#### [ABOUT THIS EXERCISE]
List all the lines in these records that hold "PSUM".

Stored dataset items:
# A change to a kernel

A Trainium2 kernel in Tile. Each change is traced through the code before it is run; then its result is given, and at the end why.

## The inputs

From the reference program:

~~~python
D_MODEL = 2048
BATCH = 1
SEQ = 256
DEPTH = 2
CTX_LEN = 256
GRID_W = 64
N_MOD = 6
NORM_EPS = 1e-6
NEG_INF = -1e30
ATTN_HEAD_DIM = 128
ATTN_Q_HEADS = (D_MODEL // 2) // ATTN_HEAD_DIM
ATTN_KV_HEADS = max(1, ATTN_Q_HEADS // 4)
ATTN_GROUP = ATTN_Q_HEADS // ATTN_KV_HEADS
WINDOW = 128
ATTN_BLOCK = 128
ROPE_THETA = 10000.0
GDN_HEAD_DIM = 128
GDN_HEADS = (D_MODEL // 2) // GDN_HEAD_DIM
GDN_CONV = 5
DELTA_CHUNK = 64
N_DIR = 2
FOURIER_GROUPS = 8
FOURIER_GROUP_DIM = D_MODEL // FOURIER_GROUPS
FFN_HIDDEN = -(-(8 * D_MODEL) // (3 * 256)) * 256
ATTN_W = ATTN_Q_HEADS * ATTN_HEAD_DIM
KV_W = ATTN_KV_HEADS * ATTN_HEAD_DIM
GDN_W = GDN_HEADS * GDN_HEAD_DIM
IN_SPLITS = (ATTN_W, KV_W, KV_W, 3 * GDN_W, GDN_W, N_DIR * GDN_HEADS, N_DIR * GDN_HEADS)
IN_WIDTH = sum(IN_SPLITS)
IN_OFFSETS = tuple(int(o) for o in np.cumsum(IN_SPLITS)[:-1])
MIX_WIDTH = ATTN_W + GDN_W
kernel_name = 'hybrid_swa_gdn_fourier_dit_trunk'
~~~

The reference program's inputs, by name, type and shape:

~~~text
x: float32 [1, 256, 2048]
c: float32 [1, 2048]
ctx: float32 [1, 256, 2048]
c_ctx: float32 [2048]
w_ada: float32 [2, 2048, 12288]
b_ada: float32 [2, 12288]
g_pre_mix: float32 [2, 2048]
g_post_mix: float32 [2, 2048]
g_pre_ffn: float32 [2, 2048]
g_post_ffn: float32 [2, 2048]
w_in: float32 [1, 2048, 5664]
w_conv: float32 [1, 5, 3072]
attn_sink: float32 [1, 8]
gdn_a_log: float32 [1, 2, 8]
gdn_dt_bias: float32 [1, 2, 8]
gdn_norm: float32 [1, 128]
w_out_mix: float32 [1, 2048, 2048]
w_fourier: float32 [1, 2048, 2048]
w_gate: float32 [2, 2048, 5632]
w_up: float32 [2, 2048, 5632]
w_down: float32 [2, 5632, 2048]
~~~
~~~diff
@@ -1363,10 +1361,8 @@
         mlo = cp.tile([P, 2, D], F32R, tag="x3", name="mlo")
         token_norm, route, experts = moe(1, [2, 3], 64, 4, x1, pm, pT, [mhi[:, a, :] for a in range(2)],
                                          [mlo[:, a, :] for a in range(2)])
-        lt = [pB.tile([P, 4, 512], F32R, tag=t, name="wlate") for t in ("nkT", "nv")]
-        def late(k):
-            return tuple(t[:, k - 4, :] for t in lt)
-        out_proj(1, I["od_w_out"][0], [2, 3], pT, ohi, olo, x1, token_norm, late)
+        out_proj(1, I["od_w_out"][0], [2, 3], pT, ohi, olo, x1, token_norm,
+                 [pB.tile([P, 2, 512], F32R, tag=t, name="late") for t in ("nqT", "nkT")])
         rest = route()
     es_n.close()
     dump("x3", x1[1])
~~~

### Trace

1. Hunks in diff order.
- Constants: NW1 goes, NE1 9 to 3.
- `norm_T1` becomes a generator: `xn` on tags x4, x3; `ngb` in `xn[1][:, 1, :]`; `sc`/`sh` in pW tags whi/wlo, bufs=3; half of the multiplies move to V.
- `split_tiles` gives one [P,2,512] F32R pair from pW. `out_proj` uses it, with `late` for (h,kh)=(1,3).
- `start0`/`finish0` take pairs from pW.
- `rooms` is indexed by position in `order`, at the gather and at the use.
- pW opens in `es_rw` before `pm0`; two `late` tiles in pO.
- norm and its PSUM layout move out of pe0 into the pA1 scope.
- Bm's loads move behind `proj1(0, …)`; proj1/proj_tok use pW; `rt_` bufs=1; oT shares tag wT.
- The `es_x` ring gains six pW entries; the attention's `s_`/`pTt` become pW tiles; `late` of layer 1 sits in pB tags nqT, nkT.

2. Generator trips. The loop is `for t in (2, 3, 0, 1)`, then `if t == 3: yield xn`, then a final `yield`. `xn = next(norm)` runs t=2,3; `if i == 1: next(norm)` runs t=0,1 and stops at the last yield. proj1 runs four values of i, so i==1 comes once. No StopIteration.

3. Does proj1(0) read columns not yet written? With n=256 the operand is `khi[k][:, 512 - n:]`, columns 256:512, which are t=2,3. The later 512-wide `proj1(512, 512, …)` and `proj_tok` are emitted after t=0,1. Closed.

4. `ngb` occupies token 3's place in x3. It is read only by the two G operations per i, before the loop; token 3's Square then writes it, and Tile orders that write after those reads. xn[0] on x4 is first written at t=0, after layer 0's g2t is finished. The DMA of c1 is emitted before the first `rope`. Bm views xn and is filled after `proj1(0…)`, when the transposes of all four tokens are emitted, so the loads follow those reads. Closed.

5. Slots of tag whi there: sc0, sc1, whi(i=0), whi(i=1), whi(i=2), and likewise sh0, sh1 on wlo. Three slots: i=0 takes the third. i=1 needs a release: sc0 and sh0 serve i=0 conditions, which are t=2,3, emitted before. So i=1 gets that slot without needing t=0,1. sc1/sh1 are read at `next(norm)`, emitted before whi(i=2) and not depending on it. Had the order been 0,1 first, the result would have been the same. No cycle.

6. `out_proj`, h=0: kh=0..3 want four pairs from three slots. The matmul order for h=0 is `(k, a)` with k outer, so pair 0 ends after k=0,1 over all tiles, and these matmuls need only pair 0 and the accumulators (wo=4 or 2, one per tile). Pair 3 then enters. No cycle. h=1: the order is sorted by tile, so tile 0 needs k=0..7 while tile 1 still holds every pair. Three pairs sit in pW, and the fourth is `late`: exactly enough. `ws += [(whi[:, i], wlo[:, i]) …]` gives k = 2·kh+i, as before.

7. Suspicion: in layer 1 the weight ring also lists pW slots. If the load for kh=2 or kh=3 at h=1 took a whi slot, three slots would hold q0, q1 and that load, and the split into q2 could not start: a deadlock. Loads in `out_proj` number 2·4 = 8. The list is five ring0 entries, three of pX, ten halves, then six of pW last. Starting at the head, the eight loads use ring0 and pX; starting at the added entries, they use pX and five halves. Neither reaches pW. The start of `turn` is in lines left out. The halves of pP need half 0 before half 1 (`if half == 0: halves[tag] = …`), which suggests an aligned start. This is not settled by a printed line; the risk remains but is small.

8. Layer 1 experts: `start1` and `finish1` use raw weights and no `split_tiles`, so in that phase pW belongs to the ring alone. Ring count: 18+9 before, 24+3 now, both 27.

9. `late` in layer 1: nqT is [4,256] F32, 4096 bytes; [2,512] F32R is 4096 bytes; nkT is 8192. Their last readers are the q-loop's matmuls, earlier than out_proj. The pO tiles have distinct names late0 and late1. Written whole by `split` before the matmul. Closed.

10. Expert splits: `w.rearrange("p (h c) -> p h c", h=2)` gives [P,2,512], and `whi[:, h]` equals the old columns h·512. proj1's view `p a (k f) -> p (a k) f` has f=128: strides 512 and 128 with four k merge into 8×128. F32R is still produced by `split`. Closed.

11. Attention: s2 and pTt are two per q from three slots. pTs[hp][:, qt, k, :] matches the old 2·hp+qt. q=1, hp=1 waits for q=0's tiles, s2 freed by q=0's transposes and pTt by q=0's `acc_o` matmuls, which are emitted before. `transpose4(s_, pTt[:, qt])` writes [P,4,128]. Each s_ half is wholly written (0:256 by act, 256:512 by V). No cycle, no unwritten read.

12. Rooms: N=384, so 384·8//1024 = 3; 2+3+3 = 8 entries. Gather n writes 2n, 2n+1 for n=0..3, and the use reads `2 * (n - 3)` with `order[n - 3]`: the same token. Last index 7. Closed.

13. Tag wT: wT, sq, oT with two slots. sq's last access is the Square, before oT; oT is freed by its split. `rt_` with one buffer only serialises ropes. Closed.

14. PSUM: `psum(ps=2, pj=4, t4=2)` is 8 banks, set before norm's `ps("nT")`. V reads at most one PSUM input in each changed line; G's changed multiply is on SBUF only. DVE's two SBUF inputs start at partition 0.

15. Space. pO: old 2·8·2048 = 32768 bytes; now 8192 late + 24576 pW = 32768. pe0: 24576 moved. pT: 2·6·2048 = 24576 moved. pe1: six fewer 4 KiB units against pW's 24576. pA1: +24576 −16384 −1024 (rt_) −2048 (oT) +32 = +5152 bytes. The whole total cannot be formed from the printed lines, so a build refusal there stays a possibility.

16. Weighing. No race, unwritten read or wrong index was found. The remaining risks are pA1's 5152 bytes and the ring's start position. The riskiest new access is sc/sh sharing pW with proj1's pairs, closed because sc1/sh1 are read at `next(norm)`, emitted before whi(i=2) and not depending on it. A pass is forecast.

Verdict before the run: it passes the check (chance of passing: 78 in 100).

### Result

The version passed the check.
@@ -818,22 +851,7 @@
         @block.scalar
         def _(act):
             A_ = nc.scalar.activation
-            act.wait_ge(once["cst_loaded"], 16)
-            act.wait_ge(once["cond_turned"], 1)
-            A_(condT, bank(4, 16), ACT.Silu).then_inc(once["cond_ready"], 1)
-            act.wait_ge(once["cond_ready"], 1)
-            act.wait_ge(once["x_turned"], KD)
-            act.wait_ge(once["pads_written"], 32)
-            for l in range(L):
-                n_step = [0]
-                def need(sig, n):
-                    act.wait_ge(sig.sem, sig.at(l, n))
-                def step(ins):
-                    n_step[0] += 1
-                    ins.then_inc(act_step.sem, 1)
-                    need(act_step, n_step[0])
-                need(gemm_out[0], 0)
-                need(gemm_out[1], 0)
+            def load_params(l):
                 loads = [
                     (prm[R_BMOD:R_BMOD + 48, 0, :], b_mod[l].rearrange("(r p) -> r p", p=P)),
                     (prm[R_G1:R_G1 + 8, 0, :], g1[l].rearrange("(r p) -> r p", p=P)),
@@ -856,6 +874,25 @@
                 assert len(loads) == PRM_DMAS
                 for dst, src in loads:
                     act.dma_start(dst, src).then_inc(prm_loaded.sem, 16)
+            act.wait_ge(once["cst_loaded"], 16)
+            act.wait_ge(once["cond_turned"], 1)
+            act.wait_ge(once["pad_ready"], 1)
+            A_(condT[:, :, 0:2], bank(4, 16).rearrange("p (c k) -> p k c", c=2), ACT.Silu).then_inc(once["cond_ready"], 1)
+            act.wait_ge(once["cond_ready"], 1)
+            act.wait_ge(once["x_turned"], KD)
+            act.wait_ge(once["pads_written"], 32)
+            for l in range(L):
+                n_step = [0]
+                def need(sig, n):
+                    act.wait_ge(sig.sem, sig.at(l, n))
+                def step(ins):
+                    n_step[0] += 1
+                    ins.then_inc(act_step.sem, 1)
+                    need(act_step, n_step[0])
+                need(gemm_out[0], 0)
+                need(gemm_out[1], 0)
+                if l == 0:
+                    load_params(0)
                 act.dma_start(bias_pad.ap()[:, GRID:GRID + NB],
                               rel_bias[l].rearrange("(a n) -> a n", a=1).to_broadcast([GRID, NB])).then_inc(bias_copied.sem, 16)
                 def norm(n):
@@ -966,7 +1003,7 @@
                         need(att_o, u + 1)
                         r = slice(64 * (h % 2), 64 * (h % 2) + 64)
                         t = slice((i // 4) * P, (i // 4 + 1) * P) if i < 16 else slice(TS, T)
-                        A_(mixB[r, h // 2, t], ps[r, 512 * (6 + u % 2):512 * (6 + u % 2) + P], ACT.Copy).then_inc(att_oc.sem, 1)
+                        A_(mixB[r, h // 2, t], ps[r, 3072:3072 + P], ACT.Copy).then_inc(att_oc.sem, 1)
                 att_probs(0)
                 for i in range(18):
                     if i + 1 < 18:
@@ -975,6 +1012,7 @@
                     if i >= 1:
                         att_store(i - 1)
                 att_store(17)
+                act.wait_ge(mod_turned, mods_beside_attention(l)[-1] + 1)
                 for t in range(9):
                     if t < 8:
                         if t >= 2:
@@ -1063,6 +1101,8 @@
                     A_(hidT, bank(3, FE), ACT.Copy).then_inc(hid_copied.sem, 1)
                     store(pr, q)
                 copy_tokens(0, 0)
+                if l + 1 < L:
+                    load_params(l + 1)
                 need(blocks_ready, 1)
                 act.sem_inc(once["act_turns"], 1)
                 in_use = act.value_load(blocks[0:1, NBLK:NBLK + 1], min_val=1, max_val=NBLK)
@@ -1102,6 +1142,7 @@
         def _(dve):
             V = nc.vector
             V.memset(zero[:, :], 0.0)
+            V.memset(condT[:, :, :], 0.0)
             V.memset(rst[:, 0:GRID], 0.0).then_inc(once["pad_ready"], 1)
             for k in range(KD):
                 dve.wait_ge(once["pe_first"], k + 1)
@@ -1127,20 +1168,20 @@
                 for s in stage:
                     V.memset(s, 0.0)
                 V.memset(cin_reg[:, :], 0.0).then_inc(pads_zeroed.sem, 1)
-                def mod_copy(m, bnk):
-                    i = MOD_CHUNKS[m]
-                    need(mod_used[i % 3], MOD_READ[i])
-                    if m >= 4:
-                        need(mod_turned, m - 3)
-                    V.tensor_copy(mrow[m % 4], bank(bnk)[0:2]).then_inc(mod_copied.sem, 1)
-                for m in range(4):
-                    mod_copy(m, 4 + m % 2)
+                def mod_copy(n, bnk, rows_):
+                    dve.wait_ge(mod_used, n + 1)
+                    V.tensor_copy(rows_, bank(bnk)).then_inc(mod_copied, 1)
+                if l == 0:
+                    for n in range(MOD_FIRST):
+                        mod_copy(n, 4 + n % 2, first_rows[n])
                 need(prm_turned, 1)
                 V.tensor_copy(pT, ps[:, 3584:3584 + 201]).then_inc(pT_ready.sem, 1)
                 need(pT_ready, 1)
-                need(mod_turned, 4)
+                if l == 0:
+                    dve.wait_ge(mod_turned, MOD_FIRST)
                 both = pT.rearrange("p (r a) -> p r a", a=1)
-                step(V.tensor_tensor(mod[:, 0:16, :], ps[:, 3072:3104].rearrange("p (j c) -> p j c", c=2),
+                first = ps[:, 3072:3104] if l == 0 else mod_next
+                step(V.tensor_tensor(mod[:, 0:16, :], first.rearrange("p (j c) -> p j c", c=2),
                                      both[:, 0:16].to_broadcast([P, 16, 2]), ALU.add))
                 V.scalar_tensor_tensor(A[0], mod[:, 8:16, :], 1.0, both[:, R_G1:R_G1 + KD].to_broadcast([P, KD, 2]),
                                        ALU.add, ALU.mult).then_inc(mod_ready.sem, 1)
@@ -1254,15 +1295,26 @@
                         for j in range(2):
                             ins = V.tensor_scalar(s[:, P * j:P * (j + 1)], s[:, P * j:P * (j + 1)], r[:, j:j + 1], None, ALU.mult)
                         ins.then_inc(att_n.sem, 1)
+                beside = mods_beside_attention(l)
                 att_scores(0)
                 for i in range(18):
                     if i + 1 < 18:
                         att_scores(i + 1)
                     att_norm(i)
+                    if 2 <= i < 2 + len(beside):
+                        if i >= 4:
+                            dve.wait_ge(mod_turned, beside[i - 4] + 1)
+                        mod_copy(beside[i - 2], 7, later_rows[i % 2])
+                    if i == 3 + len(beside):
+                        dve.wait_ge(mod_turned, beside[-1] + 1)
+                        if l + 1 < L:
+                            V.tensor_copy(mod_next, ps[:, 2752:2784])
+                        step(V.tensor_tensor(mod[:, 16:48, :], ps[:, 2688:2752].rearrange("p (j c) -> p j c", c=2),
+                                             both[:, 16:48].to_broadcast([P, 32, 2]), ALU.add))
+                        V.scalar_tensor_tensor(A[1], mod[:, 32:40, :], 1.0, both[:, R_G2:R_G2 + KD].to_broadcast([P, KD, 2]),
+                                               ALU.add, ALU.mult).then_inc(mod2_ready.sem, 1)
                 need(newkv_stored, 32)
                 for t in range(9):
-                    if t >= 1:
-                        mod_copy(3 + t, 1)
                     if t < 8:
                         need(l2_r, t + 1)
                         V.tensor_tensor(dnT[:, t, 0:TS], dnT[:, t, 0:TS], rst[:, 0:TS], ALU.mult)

#### [RESPONSE AREA]
- norm and its PSUM layout move out of pe0 into the pA1 scope.
14. PSUM: `psum(ps=2, pj=4, t4=2)` is 8 banks, set before norm's `ps("nT")`. V reads at most one PSUM input in each changed line; G's changed multiply is on SBUF only. DVE's two SBUF inputs start at partition 0.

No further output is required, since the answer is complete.